▶ [What the exercise asks]:
Please retype the line that contains "The version passed" and all lines that follow it to the end of the entries below, exactly as they stand, with nothing added.

(Records from a data collection)
■ ■ ■ ■ ■

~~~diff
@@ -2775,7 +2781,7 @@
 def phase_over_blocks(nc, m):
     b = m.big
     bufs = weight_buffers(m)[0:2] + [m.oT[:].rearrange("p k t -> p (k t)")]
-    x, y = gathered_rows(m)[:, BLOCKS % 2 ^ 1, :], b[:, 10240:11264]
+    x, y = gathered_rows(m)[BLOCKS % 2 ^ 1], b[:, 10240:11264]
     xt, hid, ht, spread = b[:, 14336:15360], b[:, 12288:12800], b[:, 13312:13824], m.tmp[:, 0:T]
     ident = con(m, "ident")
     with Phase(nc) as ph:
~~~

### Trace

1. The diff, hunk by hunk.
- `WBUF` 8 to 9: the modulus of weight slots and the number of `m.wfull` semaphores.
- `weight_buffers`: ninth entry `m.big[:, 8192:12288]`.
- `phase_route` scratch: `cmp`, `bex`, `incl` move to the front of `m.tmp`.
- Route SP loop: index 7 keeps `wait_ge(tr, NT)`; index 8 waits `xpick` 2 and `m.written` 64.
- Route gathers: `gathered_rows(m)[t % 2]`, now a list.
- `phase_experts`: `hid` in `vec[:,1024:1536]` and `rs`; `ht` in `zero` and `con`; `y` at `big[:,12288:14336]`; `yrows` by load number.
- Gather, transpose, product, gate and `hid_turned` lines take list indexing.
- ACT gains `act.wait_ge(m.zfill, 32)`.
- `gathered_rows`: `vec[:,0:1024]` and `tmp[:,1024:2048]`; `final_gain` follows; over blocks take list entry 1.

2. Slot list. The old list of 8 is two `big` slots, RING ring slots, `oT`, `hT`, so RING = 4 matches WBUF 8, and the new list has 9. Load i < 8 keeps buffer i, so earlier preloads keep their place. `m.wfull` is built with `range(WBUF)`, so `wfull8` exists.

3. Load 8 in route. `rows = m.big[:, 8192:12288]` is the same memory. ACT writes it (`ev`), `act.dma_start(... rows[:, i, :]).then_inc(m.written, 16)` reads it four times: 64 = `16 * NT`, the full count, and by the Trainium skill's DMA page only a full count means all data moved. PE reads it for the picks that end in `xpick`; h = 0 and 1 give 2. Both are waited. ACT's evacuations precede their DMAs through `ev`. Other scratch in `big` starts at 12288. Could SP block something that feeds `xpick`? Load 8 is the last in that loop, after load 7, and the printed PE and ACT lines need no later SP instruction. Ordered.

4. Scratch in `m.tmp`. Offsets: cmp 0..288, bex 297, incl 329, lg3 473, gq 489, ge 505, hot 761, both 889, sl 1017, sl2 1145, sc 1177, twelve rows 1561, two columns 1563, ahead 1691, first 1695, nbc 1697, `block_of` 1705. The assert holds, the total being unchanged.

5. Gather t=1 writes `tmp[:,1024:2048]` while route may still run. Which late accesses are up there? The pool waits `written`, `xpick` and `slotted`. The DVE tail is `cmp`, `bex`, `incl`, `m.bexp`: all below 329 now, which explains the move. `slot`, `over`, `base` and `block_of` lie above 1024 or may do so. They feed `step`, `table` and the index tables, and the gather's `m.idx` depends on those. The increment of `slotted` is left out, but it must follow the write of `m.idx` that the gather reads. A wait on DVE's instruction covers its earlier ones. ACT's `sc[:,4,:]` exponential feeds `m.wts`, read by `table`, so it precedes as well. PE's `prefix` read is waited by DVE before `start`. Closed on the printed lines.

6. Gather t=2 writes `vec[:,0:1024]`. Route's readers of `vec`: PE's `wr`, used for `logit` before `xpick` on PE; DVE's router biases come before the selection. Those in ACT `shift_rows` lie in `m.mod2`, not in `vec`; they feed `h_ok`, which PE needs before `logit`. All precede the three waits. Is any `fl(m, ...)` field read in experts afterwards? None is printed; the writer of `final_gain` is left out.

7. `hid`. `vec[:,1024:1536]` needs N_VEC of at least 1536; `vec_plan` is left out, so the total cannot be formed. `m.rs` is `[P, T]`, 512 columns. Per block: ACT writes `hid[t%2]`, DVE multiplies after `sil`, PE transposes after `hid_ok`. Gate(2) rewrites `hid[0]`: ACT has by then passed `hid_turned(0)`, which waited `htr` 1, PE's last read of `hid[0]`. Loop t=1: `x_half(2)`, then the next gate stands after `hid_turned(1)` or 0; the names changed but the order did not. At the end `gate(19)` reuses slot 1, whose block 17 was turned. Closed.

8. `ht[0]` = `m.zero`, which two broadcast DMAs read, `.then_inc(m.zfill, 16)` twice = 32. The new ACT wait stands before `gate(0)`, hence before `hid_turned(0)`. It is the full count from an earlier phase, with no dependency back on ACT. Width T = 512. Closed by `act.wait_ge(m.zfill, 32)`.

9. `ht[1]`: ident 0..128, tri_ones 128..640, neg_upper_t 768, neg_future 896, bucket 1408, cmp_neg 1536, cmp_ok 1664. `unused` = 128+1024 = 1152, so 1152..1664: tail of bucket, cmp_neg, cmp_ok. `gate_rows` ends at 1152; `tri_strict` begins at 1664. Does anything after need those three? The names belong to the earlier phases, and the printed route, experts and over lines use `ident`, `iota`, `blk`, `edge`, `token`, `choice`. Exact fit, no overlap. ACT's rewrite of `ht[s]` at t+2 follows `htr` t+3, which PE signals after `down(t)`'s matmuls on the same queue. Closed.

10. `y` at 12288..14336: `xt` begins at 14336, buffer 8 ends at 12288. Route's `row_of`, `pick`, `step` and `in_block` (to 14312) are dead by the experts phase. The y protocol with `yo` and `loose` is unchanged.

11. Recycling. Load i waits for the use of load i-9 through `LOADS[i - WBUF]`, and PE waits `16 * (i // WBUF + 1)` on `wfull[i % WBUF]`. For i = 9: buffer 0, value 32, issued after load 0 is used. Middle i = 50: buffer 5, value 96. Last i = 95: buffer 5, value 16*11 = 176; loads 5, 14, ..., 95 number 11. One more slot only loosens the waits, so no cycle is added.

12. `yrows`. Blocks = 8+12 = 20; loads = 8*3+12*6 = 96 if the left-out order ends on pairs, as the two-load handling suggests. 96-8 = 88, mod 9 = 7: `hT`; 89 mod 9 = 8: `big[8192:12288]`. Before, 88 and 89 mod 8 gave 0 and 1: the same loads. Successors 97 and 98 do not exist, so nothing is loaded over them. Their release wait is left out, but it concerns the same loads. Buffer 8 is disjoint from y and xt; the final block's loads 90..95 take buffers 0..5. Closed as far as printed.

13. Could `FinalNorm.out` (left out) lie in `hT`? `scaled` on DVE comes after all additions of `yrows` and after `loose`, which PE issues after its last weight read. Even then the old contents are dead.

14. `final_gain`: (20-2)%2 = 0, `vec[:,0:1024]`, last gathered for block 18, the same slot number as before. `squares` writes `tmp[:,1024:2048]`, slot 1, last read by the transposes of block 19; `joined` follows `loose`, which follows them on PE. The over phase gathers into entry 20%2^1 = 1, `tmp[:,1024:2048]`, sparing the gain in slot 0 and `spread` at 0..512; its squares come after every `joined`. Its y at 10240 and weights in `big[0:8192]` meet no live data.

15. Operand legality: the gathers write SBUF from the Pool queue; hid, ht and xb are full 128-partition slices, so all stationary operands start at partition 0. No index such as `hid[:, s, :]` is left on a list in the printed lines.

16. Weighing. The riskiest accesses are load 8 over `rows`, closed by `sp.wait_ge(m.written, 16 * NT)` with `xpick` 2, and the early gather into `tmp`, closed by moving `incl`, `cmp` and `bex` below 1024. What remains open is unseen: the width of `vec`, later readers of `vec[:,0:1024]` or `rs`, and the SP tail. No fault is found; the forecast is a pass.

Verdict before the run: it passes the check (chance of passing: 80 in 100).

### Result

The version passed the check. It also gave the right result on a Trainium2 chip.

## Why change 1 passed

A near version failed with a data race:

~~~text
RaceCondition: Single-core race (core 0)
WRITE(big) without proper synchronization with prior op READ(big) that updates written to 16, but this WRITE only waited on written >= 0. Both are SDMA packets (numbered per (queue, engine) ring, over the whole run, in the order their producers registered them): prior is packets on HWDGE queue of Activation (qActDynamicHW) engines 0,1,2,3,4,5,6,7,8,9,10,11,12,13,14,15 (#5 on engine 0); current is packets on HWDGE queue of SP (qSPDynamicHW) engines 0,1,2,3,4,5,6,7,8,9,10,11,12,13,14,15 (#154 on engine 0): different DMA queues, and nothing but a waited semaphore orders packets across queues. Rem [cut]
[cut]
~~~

■ ■ ■ ■ ■

▶ [Response to the exercise]:
The version passed the check. It also gave the right result on a Trainium2 chip.

## Why change 1 passed

A near version failed with a data race:

~~~text
RaceCondition: Single-core race (core 0)
WRITE(big) without proper synchronization with prior op READ(big) that updates written to 16, but this WRITE only waited on written >= 0. Both are SDMA packets (numbered per (queue, engine) ring, over the whole run, in the order their producers registered them): prior is packets on HWDGE queue of Activation (qActDynamicHW) engines 0,1,2,3,4,5,6,7,8,9,10,11,12,13,14,15 (#5 on engine 0); current is packets on HWDGE queue of SP (qSPDynamicHW) engines 0,1,2,3,4,5,6,7,8,9,10,11,12,13,14,15 (#154 on engine 0): different DMA queues, and nothing but a waited semaphore orders packets across queues. Rem [cut]
[cut]
~~~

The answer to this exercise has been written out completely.